**DIRECTIONS FOR THIS TASK**
Which lines of the material contain the word "engine"? Show each one.

**MATERIAL FOR THE TASK**
== Segment start ==

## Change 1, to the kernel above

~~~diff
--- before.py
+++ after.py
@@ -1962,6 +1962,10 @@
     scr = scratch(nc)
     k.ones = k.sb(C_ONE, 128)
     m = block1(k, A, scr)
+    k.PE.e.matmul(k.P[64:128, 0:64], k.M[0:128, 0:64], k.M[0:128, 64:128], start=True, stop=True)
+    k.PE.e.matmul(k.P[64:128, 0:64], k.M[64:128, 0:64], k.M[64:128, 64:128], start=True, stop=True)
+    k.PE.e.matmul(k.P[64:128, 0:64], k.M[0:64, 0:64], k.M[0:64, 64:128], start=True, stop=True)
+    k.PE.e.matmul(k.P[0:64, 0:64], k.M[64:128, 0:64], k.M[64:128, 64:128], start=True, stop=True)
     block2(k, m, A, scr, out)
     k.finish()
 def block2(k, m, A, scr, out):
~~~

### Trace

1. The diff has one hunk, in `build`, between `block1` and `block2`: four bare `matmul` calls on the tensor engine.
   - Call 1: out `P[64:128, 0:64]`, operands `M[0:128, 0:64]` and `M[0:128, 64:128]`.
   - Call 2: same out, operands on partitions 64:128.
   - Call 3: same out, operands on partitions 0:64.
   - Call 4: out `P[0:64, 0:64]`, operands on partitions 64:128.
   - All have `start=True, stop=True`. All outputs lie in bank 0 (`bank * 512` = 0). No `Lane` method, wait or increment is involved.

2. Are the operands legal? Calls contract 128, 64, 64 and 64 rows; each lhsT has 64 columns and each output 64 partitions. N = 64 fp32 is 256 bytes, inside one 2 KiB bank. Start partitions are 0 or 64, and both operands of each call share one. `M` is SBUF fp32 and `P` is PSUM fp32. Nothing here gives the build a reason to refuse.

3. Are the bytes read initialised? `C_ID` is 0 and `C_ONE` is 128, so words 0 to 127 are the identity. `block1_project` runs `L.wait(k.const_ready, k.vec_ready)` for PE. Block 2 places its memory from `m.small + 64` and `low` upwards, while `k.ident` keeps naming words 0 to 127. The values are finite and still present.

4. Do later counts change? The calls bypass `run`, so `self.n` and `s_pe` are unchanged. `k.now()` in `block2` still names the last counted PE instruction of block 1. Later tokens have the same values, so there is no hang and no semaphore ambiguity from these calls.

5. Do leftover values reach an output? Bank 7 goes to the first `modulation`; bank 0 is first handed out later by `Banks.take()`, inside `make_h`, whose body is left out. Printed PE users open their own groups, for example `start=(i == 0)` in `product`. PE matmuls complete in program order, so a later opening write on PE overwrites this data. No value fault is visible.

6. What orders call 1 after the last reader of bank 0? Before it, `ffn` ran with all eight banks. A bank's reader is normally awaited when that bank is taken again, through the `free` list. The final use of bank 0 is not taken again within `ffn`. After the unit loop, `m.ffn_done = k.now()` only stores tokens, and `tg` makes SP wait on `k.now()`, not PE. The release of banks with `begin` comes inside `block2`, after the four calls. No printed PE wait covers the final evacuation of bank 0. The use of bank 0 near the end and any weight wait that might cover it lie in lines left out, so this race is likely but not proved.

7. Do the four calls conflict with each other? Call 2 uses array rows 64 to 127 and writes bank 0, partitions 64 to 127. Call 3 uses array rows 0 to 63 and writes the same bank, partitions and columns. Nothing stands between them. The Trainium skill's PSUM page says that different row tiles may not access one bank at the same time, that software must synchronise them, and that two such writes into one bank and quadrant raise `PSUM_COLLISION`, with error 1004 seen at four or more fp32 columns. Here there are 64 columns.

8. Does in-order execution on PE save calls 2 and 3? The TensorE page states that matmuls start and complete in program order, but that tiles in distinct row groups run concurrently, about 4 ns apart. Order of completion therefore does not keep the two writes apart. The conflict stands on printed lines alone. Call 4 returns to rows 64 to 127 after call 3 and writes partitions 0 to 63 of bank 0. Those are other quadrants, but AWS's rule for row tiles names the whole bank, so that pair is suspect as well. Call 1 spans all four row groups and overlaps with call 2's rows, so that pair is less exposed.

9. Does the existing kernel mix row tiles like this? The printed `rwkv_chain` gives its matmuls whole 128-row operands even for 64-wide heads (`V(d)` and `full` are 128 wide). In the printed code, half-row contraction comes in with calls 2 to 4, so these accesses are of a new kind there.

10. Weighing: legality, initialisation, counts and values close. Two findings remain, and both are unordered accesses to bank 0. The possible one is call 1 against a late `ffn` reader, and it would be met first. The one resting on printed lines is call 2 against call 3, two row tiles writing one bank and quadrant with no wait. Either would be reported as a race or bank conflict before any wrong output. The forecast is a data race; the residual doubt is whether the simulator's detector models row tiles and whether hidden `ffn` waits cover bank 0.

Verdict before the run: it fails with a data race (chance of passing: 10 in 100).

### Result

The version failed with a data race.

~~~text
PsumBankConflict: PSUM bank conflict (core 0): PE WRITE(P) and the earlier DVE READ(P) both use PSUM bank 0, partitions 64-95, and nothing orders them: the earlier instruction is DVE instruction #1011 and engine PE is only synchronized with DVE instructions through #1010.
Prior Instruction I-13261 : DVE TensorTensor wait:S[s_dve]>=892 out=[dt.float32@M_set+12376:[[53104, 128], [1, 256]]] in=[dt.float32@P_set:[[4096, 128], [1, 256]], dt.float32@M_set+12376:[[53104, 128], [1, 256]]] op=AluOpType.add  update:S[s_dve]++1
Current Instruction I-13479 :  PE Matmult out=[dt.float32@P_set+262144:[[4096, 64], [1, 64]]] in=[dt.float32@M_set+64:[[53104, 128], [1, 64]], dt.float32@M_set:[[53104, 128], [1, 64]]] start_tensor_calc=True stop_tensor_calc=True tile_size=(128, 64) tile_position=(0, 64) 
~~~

== Segment end ==

**TASK OUTPUT**
1. The diff has one hunk, in `build`, between `block1` and `block2`: four bare `matmul` calls on the tensor engine.
PsumBankConflict: PSUM bank conflict (core 0): PE WRITE(P) and the earlier DVE READ(P) both use PSUM bank 0, partitions 64-95, and nothing orders them: the earlier instruction is DVE instruction #1011 and engine PE is only synchronized with DVE instructions through #1010.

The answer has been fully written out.